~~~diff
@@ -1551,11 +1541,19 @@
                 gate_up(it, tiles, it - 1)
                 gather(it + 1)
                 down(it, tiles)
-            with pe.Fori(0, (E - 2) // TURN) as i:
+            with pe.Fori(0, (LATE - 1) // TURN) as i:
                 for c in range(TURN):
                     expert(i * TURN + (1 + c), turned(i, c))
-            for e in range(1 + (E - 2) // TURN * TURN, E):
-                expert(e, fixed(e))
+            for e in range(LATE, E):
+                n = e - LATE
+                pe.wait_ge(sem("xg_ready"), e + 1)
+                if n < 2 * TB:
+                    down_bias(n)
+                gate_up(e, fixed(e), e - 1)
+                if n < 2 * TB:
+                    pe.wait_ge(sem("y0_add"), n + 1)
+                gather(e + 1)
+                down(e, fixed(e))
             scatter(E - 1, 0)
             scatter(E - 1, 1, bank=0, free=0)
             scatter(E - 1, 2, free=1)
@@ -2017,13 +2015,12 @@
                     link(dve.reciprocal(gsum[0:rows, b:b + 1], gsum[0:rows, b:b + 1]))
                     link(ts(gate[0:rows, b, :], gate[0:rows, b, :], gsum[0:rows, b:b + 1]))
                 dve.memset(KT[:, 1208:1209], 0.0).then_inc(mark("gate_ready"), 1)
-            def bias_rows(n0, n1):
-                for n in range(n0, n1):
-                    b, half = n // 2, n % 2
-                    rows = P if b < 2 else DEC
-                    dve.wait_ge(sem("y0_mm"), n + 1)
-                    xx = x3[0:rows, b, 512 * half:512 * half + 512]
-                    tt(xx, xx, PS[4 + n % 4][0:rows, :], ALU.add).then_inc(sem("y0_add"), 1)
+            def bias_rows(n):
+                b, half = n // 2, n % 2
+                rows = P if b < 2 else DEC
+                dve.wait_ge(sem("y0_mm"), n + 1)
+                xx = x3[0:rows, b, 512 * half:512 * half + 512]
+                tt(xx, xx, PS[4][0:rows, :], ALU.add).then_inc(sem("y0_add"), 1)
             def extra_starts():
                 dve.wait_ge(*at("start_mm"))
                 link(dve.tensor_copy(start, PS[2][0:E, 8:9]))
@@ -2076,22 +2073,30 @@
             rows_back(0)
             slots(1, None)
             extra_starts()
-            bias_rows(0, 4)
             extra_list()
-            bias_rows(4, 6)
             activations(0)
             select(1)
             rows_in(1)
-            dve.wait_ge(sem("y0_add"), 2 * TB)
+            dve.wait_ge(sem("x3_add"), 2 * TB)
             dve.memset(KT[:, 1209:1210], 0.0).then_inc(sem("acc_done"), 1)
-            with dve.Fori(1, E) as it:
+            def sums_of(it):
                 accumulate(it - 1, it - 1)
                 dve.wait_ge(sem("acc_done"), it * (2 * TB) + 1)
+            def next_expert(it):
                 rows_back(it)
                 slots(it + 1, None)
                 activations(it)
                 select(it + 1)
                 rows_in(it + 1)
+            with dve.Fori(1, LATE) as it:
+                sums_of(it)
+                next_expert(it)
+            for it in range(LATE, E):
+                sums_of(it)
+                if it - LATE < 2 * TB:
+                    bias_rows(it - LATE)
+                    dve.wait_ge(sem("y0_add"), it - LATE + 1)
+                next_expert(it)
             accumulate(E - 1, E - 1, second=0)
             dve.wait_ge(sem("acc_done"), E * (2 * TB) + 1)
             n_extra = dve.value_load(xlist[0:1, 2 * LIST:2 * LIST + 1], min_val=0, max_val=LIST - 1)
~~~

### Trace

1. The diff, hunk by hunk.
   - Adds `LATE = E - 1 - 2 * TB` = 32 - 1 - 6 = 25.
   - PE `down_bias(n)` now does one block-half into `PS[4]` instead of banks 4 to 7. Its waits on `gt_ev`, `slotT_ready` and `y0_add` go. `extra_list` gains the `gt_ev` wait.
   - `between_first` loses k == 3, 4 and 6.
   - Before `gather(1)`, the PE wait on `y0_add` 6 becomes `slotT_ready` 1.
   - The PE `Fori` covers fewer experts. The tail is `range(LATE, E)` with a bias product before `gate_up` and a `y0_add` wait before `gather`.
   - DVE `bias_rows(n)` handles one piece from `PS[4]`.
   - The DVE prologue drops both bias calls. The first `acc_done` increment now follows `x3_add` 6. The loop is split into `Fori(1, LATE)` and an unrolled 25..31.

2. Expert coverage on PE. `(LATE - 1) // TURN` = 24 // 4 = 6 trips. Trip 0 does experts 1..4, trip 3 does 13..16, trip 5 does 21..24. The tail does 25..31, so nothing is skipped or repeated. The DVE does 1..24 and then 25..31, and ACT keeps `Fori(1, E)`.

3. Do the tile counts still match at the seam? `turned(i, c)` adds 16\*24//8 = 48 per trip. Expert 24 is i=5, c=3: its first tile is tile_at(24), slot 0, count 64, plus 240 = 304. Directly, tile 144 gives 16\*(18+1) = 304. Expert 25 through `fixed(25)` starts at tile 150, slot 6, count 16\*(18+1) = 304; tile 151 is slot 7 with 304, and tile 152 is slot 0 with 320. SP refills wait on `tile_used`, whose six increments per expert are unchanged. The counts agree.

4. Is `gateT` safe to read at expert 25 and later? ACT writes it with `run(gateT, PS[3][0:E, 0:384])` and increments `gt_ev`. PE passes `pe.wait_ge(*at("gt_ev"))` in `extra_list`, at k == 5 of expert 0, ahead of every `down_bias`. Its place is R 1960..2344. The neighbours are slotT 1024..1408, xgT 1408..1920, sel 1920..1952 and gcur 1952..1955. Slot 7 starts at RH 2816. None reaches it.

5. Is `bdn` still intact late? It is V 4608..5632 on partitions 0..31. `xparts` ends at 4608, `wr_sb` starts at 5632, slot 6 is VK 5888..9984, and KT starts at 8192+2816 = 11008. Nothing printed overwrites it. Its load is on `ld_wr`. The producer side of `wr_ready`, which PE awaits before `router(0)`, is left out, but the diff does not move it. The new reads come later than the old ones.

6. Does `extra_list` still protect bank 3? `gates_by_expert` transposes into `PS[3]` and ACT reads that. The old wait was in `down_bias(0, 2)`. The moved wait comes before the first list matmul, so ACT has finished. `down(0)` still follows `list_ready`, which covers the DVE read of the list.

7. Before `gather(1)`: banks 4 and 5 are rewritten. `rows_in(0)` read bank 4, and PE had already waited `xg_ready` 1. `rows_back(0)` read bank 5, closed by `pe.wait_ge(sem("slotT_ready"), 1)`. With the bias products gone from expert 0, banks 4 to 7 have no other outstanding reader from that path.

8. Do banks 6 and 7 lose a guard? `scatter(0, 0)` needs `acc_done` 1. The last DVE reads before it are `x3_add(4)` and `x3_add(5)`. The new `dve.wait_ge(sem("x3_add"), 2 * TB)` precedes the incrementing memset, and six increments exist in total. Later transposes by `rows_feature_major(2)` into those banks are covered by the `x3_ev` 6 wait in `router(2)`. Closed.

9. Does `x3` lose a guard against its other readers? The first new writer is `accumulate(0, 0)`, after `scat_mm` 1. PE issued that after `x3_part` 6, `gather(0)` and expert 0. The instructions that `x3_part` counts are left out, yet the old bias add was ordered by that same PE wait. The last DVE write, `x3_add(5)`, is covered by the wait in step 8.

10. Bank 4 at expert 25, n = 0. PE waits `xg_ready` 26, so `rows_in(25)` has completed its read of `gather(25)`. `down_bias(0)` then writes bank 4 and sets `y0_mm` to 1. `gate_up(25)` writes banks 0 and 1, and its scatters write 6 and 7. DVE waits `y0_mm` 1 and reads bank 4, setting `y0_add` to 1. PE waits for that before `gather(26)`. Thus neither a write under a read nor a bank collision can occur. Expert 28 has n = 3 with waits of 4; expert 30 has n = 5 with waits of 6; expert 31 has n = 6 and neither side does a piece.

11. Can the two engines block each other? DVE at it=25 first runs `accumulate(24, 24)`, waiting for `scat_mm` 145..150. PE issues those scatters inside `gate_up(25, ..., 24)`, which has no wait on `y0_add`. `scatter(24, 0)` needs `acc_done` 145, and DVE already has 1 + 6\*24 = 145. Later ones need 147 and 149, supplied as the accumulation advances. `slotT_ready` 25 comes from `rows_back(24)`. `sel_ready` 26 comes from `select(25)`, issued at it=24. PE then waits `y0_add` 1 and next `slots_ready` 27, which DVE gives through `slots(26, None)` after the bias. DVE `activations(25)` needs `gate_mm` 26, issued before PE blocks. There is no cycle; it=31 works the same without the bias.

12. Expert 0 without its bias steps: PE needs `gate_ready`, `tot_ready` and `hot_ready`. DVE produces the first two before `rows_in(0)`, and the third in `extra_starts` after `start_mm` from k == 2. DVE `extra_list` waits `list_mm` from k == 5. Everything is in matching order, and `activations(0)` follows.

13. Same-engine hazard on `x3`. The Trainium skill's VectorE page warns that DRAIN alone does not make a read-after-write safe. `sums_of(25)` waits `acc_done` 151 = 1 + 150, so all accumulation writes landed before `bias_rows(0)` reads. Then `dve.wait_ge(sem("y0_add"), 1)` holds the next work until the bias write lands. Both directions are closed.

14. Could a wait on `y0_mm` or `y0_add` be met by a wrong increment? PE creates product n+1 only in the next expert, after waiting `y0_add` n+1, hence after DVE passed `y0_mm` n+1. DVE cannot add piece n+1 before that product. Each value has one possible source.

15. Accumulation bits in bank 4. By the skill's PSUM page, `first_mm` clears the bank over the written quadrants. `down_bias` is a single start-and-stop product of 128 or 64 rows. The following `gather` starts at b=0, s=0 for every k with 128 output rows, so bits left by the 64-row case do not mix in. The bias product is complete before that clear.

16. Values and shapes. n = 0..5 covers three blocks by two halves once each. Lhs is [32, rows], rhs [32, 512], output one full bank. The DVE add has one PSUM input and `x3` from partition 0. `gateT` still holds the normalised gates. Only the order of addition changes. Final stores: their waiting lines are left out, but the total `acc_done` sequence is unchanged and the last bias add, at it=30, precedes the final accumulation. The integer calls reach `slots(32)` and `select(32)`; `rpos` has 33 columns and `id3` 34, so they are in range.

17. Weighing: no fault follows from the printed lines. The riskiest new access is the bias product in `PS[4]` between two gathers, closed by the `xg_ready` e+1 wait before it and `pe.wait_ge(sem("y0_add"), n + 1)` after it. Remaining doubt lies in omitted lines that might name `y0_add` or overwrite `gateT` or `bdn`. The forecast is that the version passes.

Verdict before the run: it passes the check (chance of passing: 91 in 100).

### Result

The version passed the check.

:::::

- [Work item] Write out, exactly as given, the line containing "15. Accumulation bits" and every line after it to the end of the records. Include nothing else.

- [Response to the exercise]
15. Accumulation bits in bank 4. By the skill's PSUM page, `first_mm` clears the bank over the written quadrants. `down_bias` is a single start-and-stop product of 128 or 64 rows. The following `gather` starts at b=0, s=0 for every k with 128 output rows, so bits left by the 64-row case do not mix in. The bias product is complete before that clear.

16. Values and shapes. n = 0..5 covers three blocks by two halves once each. Lhs is [32, rows], rhs [32, 512], output one full bank. The DVE add has one PSUM input and `x3` from partition 0. `gateT` still holds the normalised gates. Only the order of addition changes. Final stores: their waiting lines are left out, but the total `acc_done` sequence is unchanged and the last bias add, at it=30, precedes the final accumulation. The integer calls reach `slots(32)` and `select(32)`; `rpos` has 33 columns and `id3` 34, so they are in range.

17. Weighing: no fault follows from the printed lines. The riskiest new access is the bias product in `PS[4]` between two gathers, closed by the `xg_ready` e+1 wait before it and `pe.wait_ge(sem("y0_add"), n + 1)` after it. Remaining doubt lies in omitted lines that might name `y0_add` or overwrite `gateT` or `bdn`. The forecast is that the version passes.

Verdict before the run: it passes the check (chance of passing: 91 in 100).

### Result

The version passed the check.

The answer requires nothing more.